■ **Assignment**: Report each line from the records where the string "return" turns up.

[Start of Attachment]

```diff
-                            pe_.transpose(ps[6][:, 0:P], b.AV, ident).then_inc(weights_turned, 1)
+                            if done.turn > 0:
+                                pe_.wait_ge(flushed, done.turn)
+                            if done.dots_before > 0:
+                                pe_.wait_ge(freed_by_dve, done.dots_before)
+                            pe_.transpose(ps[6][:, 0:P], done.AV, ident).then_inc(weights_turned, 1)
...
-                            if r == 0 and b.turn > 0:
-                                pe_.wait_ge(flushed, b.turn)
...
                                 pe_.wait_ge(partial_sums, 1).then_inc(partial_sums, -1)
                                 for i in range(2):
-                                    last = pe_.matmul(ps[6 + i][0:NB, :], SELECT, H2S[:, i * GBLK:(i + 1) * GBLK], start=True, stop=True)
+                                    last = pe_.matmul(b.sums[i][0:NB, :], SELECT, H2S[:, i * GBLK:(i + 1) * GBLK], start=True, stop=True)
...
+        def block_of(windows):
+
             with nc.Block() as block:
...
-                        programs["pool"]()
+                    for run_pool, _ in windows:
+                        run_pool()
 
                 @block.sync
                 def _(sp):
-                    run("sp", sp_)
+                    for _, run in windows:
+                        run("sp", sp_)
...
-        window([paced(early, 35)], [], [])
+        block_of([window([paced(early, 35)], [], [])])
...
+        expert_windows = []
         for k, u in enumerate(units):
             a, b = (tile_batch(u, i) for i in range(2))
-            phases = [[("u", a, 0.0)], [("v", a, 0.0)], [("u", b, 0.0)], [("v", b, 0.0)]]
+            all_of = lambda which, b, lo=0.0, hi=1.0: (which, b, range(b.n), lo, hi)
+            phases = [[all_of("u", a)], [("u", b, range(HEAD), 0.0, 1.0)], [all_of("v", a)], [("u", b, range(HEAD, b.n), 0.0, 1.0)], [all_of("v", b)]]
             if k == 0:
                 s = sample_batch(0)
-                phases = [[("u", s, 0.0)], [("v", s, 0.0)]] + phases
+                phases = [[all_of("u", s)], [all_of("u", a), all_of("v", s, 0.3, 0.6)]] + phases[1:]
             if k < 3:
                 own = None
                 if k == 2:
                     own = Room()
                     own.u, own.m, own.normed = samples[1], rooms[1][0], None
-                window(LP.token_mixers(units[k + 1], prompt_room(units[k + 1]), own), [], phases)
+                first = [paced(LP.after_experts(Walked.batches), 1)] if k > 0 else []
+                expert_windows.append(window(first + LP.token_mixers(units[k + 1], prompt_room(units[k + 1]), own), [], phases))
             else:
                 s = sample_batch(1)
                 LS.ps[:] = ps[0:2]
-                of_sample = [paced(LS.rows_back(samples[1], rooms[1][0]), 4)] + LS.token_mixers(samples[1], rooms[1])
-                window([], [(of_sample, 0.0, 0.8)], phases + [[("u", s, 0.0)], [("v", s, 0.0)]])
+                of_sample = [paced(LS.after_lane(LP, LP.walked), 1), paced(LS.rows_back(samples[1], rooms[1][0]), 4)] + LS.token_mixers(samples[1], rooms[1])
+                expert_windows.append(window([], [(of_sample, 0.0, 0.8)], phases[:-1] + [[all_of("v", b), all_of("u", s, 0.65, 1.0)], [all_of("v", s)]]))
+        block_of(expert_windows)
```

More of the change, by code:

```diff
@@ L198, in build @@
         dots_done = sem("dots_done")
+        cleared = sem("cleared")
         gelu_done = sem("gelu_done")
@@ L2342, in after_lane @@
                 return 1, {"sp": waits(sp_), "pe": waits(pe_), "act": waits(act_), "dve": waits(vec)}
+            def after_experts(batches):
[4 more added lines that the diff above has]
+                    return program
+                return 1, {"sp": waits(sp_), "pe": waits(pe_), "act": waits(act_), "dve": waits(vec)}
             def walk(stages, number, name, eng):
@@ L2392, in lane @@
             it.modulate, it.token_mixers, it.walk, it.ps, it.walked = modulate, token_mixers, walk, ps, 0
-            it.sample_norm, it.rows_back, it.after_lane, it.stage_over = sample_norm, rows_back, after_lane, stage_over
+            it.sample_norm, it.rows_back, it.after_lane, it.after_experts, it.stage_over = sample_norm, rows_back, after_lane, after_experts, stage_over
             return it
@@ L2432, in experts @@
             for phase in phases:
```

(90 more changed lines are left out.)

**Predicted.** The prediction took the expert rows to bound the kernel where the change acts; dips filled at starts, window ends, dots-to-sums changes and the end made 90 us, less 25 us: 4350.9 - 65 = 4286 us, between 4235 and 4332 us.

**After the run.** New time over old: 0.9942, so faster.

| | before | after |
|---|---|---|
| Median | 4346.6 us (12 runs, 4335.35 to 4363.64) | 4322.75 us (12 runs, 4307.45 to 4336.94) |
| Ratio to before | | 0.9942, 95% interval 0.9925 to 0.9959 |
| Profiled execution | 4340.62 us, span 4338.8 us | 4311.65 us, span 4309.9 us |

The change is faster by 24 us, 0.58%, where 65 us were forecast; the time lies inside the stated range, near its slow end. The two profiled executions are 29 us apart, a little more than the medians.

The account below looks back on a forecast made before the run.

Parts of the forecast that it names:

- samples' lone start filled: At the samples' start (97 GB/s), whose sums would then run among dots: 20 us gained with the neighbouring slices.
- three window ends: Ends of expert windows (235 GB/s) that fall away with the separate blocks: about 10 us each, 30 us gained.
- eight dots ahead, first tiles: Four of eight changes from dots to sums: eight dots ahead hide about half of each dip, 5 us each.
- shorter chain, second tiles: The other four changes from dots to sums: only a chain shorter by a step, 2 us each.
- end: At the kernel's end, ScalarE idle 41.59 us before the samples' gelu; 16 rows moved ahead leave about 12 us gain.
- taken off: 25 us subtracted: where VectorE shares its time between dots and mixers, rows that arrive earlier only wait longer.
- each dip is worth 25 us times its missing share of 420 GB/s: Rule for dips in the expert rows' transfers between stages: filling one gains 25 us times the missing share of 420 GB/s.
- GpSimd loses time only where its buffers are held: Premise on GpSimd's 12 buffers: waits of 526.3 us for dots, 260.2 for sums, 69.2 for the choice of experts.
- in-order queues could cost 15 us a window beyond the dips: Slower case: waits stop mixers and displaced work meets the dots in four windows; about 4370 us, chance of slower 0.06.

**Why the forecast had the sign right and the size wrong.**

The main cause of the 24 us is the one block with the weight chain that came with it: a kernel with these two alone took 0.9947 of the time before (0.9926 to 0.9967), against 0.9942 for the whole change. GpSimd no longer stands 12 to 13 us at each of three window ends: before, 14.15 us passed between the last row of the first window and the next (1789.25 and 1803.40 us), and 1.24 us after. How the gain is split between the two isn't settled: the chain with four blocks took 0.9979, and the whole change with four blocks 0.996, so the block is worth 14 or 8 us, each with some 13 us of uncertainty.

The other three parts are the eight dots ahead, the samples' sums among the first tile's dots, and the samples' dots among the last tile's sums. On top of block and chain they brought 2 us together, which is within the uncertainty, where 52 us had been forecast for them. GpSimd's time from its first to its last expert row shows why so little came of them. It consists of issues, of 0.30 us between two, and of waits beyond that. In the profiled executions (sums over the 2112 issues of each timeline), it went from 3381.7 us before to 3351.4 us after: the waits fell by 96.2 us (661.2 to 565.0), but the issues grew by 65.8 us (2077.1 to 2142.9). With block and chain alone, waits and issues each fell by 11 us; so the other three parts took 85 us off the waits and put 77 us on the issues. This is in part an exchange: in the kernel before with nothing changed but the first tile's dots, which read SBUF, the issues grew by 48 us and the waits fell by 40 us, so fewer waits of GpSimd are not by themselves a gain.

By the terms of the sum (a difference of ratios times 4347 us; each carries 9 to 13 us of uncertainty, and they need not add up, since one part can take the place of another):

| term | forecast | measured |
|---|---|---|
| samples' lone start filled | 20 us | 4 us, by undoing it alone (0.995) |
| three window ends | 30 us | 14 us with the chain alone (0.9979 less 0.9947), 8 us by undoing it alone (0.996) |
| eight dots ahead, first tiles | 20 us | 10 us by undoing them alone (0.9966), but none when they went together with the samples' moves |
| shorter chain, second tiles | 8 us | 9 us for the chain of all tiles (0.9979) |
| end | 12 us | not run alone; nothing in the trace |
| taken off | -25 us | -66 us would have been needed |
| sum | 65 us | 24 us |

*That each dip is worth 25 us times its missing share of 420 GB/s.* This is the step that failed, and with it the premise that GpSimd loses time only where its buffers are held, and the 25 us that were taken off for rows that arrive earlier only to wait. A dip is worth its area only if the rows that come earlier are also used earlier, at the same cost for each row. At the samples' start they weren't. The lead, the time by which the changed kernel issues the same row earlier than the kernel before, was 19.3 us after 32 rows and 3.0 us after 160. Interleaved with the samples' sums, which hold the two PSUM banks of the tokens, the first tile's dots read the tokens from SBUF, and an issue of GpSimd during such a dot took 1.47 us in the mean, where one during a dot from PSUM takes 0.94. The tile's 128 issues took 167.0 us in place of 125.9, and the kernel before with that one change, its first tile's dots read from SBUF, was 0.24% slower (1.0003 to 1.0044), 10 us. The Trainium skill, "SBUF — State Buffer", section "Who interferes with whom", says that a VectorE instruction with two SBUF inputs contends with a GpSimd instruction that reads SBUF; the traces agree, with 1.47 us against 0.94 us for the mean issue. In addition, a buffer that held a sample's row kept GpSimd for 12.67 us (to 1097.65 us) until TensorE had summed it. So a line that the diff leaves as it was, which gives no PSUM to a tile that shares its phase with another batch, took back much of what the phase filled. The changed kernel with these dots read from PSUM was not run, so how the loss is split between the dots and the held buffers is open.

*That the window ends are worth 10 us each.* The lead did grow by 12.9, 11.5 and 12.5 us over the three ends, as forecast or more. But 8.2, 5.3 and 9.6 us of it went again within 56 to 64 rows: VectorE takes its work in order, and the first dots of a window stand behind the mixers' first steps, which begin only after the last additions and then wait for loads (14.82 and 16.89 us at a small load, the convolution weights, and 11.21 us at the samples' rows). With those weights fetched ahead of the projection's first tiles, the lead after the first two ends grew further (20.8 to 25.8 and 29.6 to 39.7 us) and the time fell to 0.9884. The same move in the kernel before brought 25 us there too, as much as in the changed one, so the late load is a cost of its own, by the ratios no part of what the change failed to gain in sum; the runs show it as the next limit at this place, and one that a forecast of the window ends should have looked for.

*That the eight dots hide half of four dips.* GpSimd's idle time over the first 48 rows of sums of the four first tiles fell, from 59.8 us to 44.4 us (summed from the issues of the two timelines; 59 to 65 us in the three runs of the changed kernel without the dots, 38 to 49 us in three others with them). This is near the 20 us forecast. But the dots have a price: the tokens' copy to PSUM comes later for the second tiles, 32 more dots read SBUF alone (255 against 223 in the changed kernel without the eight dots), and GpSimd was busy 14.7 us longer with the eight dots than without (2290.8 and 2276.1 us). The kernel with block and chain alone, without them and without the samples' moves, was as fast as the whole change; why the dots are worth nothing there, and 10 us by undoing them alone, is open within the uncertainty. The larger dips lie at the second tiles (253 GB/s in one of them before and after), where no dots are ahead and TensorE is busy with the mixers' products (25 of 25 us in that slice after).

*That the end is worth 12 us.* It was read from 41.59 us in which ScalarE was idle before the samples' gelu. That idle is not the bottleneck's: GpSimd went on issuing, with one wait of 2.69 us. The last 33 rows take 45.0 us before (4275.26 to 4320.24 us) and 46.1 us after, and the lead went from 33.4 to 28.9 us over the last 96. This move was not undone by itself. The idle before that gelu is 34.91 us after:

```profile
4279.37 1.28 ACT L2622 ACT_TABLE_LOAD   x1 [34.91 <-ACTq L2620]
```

[End of Attachment]

■ **Answer area**:
                 return 1, {"sp": waits(sp_), "pe": waits(pe_), "act": waits(act_), "dve": waits(vec)}
+                    return program
+                return 1, {"sp": waits(sp_), "pe": waits(pe_), "act": waits(act_), "dve": waits(vec)}
             return it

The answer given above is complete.